* _Exercise aim_: Lift every line from the entries that includes the word "made".

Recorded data

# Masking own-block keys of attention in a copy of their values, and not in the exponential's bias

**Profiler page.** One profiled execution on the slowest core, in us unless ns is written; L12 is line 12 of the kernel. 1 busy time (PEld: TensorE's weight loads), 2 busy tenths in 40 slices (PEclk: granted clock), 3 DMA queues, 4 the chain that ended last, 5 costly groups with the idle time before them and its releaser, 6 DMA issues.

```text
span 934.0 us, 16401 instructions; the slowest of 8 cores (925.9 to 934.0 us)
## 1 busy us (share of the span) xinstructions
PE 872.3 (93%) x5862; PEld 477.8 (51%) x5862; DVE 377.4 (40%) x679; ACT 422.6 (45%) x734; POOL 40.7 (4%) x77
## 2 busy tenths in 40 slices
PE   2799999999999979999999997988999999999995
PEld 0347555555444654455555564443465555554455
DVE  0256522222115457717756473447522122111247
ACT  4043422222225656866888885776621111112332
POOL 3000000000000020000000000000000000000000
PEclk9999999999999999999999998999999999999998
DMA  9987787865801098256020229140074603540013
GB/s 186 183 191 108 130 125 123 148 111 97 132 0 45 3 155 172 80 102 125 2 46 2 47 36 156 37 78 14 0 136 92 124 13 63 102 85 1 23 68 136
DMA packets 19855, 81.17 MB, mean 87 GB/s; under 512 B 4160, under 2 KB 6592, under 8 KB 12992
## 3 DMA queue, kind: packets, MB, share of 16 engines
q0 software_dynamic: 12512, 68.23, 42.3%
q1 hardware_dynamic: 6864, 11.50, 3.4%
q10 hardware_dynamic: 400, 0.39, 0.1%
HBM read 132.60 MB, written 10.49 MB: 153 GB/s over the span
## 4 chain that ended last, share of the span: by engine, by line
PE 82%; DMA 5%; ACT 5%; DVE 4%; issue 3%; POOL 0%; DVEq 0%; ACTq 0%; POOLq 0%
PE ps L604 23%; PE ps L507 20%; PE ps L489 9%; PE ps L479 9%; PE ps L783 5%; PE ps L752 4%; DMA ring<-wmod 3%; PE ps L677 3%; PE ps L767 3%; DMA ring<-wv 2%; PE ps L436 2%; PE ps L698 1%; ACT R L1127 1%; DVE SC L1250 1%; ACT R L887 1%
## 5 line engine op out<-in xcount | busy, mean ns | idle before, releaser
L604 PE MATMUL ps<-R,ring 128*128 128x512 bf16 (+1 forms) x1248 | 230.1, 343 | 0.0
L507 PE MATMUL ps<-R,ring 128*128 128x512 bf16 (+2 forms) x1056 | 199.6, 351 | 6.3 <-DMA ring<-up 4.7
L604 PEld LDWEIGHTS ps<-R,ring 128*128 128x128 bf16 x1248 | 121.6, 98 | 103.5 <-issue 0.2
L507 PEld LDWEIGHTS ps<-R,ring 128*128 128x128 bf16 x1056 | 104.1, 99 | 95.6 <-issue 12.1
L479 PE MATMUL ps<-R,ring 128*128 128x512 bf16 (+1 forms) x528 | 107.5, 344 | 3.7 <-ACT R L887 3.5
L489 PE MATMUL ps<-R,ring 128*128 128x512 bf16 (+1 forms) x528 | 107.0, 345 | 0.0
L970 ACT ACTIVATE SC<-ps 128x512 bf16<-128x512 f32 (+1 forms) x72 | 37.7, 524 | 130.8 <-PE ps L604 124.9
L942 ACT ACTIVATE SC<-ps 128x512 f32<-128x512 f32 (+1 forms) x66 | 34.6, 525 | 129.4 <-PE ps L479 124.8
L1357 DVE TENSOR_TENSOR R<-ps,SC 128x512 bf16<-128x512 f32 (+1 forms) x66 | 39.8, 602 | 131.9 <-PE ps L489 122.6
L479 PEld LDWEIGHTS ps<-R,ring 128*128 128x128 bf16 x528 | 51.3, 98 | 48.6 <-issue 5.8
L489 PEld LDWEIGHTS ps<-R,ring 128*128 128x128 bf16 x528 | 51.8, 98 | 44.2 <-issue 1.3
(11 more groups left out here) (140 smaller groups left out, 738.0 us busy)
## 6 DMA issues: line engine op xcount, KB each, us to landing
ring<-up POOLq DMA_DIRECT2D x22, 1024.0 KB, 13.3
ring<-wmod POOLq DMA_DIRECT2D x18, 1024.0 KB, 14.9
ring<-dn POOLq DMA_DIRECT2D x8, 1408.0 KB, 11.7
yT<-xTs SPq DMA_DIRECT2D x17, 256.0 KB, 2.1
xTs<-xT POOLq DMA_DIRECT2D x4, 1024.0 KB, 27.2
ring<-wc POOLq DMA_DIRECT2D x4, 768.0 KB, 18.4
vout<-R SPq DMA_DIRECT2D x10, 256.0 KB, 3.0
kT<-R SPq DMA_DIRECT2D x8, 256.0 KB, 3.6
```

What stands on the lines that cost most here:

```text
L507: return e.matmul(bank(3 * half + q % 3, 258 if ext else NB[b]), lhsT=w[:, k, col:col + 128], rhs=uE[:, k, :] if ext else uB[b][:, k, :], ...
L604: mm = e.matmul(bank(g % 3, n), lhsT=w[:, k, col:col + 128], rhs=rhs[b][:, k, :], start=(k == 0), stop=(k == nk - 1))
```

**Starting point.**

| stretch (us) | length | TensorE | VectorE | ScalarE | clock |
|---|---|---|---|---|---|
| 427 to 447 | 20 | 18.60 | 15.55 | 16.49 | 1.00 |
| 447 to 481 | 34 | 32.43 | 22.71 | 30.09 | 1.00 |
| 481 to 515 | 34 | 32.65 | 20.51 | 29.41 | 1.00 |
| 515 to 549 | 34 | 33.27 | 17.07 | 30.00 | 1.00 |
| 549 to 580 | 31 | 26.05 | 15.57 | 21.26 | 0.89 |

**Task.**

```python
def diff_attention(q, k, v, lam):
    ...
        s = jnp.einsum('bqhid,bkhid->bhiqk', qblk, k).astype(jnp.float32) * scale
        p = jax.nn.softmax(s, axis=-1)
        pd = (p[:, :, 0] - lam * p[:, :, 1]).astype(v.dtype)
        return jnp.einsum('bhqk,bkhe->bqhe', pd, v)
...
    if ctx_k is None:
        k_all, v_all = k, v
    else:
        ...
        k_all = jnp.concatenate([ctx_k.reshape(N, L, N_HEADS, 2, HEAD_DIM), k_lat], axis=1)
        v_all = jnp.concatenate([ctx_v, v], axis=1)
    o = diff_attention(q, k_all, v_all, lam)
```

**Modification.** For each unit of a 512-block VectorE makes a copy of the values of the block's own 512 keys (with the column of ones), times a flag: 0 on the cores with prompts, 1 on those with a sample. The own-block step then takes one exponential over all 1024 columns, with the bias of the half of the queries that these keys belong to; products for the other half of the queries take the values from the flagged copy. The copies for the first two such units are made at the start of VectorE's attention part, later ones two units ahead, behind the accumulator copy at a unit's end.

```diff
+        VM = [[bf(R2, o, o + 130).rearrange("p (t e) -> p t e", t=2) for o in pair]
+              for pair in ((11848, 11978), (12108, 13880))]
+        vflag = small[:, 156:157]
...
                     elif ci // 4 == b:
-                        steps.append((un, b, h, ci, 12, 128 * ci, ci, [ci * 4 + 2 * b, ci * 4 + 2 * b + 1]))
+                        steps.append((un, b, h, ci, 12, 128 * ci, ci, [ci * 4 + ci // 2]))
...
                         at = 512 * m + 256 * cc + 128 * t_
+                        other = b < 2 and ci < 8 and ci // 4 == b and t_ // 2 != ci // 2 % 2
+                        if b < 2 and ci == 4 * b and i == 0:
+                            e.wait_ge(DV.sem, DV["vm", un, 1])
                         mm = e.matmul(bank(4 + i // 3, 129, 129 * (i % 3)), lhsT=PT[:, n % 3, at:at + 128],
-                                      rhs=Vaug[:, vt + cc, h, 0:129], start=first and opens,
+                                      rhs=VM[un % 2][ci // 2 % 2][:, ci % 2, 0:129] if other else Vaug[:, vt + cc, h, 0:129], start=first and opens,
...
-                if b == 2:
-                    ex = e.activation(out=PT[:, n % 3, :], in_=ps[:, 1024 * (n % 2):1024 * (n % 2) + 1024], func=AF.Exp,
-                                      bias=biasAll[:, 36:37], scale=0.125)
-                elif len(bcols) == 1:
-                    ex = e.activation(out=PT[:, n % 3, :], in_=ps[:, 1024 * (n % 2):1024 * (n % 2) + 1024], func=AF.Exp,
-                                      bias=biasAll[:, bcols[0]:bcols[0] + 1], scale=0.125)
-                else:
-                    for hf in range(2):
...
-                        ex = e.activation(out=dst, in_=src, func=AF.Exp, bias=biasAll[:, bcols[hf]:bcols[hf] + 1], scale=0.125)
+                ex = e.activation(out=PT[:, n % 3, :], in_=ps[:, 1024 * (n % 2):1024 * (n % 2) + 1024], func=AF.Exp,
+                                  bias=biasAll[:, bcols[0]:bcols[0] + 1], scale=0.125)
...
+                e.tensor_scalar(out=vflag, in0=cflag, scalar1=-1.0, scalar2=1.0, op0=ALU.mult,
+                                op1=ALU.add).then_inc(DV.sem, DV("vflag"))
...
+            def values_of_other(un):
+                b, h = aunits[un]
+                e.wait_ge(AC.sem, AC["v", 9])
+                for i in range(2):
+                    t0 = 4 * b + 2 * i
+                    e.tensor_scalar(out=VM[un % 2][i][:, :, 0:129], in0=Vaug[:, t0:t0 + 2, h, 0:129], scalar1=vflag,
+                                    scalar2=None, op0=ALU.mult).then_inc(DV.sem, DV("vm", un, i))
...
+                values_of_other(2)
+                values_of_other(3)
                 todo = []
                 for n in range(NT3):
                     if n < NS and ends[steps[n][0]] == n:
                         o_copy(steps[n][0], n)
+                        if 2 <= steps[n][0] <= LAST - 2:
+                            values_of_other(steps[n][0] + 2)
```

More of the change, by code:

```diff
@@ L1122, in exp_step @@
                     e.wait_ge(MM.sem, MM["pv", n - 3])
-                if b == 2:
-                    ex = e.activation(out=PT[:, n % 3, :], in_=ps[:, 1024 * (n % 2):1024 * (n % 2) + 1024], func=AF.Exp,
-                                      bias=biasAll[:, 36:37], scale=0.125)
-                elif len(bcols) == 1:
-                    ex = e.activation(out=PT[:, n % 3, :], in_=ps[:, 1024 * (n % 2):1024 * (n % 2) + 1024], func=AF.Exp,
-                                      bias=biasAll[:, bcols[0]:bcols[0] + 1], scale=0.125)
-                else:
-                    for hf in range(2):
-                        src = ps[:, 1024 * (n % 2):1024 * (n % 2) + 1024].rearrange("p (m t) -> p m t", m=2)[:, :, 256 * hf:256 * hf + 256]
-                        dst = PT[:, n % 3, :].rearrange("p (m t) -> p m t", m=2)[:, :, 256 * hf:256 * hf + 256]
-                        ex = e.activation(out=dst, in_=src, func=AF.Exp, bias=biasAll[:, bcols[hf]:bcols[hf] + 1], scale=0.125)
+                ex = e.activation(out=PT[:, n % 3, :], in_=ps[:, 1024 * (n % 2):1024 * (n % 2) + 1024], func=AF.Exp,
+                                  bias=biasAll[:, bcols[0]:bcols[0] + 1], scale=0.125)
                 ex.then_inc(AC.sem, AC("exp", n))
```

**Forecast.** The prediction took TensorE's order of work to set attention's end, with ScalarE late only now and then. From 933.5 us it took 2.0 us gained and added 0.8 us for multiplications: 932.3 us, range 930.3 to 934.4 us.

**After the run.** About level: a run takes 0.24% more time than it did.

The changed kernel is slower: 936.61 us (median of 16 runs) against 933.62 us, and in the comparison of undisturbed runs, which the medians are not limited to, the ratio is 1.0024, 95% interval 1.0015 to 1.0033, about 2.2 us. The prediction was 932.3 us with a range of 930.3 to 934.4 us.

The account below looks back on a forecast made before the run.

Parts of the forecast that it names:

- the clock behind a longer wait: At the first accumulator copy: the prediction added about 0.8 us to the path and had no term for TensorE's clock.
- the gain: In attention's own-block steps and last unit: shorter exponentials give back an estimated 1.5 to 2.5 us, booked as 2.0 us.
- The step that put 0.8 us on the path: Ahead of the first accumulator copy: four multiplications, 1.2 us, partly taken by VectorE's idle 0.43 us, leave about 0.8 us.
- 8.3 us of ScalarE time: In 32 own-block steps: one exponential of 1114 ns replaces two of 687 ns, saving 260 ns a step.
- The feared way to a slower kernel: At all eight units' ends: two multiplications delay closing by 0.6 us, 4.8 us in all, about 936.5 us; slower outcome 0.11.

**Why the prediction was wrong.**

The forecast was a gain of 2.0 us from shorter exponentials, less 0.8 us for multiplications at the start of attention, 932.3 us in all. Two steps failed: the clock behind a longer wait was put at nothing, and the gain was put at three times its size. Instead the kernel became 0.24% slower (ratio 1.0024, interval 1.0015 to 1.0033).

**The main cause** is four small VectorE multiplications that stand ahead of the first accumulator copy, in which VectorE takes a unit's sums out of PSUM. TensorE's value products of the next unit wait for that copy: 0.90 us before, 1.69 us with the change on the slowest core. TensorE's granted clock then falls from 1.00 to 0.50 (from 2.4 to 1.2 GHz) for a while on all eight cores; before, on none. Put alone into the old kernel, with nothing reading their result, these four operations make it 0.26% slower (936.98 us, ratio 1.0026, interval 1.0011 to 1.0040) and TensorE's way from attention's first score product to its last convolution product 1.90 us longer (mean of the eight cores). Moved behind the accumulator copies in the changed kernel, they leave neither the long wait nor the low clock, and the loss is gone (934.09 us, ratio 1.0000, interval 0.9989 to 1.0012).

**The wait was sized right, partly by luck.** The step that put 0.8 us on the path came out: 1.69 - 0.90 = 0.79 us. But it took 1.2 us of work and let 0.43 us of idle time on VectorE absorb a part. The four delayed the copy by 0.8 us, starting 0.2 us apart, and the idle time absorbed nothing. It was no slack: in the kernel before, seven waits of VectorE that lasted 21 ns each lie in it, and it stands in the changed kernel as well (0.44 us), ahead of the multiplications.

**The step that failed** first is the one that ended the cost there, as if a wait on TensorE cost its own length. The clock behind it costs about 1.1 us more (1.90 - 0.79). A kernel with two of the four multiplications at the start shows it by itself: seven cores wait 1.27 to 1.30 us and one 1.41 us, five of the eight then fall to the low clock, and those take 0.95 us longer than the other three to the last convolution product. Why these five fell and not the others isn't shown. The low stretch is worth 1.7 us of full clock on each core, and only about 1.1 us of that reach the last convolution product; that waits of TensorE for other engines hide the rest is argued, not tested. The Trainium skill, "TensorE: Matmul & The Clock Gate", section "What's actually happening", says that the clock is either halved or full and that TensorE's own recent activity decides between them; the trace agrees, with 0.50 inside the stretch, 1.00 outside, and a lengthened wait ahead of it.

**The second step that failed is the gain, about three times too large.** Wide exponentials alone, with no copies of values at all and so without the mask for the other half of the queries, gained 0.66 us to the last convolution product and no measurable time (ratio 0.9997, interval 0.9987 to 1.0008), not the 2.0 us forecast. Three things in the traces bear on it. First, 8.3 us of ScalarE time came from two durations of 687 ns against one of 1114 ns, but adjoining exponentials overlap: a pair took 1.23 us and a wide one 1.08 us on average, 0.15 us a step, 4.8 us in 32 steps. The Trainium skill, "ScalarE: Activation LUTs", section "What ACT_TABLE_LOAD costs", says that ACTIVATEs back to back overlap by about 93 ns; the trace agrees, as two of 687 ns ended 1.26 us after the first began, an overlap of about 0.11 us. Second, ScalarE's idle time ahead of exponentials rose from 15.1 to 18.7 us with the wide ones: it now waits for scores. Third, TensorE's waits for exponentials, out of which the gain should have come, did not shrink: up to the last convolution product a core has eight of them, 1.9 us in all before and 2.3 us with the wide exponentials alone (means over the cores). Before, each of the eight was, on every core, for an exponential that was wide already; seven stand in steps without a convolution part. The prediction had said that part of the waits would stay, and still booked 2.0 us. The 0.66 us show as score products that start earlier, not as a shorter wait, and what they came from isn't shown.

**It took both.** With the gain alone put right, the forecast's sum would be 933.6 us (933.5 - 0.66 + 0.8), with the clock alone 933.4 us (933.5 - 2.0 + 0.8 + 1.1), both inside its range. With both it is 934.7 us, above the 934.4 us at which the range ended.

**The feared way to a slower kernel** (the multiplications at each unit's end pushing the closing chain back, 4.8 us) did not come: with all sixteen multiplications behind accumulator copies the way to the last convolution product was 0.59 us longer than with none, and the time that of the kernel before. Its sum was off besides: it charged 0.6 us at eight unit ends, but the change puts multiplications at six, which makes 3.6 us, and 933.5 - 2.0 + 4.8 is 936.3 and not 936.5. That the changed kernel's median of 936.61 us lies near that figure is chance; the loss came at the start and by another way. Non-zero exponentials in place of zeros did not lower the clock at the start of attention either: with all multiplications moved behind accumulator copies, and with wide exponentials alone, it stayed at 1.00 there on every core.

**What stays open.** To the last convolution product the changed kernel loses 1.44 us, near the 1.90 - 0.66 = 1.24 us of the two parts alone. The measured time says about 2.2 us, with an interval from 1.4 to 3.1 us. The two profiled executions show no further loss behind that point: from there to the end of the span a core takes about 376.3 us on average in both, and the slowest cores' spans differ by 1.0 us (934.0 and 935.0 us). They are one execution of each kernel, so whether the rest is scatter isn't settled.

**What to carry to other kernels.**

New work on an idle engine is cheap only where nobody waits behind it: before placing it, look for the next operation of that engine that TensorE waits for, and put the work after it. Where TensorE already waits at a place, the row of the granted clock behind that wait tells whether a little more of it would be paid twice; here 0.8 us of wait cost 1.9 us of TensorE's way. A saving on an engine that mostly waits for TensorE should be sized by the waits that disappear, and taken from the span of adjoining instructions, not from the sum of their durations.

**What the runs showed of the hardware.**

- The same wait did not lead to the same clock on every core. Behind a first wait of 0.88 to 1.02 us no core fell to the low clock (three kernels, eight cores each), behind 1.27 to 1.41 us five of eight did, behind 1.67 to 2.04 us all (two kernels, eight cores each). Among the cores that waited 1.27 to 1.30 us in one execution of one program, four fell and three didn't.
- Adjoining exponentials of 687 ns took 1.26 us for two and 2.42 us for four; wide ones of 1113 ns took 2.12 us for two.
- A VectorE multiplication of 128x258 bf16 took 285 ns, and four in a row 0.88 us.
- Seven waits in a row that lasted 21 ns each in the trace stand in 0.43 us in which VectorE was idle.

* _Answer to this exercise_:
**Modification.** For each unit of a 512-block VectorE makes a copy of the values of the block's own 512 keys (with the column of ones), times a flag: 0 on the cores with prompts, 1 on those with a sample. The own-block step then takes one exponential over all 1024 columns, with the bias of the half of the queries that these keys belong to; products for the other half of the queries take the values from the flagged copy. The copies for the first two such units are made at the start of VectorE's attention part, later ones two units ahead, behind the accumulator copy at a unit's end.
The account below looks back on a forecast made before the run.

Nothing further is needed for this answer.